_Description of the task:_
From the entries that follow, gather each line holding the word "removed".

[Stored records]

--------

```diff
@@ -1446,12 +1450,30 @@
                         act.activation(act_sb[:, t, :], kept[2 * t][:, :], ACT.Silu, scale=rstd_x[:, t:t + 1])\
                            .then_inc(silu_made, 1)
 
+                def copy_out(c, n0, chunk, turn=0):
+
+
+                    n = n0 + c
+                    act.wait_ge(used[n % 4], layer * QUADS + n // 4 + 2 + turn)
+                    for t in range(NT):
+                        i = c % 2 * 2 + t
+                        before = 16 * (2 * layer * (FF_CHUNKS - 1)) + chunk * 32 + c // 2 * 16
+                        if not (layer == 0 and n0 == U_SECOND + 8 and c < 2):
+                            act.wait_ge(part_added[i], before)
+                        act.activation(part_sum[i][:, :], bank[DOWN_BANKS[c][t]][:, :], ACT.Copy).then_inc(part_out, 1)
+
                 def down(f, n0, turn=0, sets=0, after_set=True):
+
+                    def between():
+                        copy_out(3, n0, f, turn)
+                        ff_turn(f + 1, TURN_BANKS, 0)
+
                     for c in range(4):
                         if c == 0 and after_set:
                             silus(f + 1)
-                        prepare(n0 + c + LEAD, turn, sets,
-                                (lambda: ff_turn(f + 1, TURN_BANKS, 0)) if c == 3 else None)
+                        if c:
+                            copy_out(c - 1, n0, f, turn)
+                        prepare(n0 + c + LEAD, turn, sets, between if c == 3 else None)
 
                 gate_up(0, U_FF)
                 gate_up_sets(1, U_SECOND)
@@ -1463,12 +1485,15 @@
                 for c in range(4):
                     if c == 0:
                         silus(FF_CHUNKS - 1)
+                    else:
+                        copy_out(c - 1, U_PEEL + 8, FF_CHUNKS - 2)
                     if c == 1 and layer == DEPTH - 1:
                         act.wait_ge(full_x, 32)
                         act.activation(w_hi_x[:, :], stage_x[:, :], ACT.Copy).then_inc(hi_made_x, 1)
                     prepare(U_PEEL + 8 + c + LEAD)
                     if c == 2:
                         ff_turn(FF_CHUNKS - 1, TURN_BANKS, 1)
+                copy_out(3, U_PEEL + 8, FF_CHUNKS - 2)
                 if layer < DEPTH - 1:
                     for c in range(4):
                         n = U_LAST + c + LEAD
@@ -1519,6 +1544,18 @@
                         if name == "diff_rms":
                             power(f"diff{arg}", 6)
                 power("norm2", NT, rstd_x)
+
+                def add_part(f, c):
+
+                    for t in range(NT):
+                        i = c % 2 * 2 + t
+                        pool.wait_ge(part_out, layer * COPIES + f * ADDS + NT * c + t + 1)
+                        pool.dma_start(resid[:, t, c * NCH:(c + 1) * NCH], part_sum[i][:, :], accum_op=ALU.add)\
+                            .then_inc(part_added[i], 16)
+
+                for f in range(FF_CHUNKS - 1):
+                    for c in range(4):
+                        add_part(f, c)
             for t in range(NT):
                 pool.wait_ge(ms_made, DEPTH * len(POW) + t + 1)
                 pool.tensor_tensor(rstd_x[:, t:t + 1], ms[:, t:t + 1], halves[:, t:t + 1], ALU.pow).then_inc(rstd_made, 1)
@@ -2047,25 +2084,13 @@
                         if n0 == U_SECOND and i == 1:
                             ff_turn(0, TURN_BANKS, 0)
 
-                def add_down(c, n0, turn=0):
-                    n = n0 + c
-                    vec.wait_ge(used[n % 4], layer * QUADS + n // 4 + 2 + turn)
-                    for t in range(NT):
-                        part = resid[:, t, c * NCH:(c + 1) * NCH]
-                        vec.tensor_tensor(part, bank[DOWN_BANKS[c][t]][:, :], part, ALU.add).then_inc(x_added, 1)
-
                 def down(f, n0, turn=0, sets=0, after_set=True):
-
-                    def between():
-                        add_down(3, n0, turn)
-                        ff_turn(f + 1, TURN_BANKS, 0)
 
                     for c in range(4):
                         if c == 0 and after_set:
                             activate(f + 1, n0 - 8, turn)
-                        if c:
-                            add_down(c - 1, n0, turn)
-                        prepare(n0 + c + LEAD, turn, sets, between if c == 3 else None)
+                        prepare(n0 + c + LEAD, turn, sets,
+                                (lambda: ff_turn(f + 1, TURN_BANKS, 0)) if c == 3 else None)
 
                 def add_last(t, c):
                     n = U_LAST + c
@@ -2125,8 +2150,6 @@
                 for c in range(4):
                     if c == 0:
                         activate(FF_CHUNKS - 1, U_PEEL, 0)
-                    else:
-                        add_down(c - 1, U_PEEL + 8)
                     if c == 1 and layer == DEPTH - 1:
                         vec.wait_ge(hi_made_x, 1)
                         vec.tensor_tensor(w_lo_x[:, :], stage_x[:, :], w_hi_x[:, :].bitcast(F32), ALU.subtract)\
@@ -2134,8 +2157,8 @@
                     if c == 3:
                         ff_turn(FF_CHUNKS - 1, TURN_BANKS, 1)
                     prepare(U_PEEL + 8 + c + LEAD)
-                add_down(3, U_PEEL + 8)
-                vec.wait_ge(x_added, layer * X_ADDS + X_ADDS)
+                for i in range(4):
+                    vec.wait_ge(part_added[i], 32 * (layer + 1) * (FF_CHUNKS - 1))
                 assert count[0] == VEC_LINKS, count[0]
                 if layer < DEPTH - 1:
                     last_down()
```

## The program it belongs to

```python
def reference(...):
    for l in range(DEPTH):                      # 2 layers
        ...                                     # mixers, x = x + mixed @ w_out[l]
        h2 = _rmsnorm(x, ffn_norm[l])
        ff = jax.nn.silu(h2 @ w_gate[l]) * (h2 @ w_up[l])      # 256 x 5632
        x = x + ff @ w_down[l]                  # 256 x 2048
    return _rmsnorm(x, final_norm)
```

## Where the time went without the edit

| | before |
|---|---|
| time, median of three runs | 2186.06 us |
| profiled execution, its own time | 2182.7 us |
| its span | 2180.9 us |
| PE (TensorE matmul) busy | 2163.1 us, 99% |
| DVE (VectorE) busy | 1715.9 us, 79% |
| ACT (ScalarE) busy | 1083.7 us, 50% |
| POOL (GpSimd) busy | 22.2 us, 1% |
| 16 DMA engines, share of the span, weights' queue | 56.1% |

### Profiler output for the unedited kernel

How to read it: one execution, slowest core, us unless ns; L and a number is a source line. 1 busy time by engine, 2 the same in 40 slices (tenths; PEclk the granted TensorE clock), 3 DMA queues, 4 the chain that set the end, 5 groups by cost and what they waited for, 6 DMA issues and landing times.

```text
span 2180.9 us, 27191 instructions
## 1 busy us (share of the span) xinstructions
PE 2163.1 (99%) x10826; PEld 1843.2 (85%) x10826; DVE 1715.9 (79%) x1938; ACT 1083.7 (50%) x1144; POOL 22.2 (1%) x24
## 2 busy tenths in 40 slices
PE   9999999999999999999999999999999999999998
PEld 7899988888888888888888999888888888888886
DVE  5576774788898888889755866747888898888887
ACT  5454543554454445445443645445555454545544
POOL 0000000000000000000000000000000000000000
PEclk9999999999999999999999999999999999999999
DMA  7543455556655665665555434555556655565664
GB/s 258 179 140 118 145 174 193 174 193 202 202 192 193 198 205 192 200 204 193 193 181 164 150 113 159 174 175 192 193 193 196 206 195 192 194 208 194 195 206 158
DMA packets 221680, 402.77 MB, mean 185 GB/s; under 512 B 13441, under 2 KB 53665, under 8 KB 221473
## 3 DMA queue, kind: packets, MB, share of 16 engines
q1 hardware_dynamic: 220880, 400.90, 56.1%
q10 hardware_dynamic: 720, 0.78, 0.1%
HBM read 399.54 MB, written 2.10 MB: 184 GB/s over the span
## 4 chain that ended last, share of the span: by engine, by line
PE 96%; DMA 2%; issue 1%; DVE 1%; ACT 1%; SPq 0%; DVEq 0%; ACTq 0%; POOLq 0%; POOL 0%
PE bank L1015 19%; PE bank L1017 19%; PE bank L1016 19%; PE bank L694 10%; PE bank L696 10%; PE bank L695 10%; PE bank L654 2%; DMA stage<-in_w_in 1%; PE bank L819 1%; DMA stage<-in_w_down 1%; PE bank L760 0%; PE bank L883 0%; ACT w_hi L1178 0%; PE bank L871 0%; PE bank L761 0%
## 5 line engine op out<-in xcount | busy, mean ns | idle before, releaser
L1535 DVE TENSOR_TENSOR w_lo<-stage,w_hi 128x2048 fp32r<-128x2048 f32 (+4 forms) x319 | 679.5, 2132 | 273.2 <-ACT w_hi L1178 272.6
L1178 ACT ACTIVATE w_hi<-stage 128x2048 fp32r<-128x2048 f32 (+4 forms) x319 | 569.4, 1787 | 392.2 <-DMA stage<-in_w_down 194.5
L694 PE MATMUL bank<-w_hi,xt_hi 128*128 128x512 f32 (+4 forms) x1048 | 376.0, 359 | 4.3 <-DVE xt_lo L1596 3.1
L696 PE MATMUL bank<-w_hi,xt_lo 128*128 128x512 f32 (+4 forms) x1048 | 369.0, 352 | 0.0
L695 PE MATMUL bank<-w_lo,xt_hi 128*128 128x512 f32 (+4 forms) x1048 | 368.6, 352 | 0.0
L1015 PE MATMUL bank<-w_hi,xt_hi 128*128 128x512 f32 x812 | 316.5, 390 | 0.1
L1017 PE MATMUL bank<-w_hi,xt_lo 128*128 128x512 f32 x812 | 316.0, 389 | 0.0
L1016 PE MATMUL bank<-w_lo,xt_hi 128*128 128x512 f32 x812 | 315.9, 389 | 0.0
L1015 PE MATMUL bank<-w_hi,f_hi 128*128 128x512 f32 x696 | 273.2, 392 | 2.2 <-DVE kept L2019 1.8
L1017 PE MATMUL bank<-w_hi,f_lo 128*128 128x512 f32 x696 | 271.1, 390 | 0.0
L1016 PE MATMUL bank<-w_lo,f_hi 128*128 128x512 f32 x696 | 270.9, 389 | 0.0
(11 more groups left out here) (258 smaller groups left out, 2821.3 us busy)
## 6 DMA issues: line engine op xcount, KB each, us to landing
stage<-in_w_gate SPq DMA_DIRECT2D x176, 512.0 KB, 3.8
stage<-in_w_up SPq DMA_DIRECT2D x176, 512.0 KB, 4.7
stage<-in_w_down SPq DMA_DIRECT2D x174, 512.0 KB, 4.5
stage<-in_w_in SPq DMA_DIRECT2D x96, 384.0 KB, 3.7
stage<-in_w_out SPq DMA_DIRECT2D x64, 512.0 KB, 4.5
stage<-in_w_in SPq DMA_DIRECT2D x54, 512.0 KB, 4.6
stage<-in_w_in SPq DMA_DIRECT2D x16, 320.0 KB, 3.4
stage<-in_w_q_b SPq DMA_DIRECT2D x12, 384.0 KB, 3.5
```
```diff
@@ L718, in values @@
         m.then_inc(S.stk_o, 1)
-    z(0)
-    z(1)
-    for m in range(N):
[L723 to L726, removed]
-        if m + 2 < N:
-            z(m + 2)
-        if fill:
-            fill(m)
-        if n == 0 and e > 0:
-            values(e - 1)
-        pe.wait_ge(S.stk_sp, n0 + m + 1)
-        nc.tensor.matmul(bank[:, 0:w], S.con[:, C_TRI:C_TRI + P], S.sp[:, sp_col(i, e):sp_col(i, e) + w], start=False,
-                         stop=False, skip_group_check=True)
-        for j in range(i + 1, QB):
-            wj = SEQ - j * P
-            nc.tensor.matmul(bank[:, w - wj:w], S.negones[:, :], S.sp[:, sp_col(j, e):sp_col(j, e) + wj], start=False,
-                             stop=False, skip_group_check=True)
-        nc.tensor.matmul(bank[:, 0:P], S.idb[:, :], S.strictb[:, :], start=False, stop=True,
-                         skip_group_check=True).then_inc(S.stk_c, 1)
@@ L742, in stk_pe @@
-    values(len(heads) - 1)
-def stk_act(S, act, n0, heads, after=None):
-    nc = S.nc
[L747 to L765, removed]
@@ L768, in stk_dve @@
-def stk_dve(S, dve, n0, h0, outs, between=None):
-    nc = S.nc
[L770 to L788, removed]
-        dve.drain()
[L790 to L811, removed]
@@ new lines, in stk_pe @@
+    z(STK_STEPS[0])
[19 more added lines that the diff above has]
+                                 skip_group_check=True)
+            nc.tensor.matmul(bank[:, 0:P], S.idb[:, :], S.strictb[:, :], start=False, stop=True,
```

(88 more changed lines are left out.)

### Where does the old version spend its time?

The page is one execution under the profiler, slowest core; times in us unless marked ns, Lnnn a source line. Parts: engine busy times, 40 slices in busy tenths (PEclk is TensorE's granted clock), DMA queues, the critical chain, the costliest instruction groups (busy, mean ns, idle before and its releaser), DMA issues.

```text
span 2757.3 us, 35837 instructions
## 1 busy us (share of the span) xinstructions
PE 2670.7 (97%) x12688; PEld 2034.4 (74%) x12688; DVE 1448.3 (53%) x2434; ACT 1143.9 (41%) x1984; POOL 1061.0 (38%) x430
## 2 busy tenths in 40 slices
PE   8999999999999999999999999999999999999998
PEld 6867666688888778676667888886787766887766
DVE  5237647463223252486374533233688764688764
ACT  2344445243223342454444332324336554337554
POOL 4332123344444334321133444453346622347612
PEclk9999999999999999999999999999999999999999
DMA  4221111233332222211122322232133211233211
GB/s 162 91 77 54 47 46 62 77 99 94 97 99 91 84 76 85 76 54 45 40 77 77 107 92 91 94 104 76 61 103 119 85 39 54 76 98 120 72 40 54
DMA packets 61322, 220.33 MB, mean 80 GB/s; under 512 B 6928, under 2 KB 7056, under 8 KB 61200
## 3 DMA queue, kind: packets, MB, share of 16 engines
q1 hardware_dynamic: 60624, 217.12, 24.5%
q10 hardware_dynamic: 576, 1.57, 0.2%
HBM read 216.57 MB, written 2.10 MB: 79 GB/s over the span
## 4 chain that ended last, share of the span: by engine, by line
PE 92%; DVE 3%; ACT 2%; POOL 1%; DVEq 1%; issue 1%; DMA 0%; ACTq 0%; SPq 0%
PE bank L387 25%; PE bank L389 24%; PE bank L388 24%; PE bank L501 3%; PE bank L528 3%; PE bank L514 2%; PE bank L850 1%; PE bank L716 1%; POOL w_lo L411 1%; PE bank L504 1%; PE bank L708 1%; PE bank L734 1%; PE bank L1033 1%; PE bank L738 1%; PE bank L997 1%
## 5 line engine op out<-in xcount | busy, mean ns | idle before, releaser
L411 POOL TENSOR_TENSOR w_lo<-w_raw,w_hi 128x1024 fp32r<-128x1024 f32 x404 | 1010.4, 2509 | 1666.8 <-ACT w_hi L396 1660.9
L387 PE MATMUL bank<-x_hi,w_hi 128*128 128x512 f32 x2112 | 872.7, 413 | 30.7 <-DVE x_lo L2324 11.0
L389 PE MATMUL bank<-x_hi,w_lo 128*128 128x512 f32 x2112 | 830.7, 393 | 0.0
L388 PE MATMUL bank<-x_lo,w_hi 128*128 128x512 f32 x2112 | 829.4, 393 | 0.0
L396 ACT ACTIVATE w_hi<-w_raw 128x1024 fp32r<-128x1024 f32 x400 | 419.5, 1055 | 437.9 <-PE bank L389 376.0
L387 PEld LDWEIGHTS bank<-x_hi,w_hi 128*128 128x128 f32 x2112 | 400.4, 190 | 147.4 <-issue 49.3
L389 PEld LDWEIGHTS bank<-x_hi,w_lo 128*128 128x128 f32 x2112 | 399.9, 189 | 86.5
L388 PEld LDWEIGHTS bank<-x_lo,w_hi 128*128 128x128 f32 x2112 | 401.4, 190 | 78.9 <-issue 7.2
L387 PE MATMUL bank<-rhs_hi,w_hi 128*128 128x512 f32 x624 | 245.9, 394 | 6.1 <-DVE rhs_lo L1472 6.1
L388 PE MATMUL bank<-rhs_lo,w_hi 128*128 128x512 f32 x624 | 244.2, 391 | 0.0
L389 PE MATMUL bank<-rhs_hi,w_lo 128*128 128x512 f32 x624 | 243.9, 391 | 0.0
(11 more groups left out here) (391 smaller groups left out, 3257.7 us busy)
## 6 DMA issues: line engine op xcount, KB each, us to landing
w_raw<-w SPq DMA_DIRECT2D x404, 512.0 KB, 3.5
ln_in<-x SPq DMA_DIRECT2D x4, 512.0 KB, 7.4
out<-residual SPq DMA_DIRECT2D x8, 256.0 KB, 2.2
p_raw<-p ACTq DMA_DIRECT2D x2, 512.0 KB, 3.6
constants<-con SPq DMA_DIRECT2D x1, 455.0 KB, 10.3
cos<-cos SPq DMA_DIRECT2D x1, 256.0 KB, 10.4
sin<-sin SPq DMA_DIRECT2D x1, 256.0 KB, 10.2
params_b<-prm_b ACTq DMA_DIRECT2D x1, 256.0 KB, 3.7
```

--------

_Solved exercise:_
[L723 to L726, removed]
[L747 to L765, removed]
[L770 to L788, removed]
[L790 to L811, removed]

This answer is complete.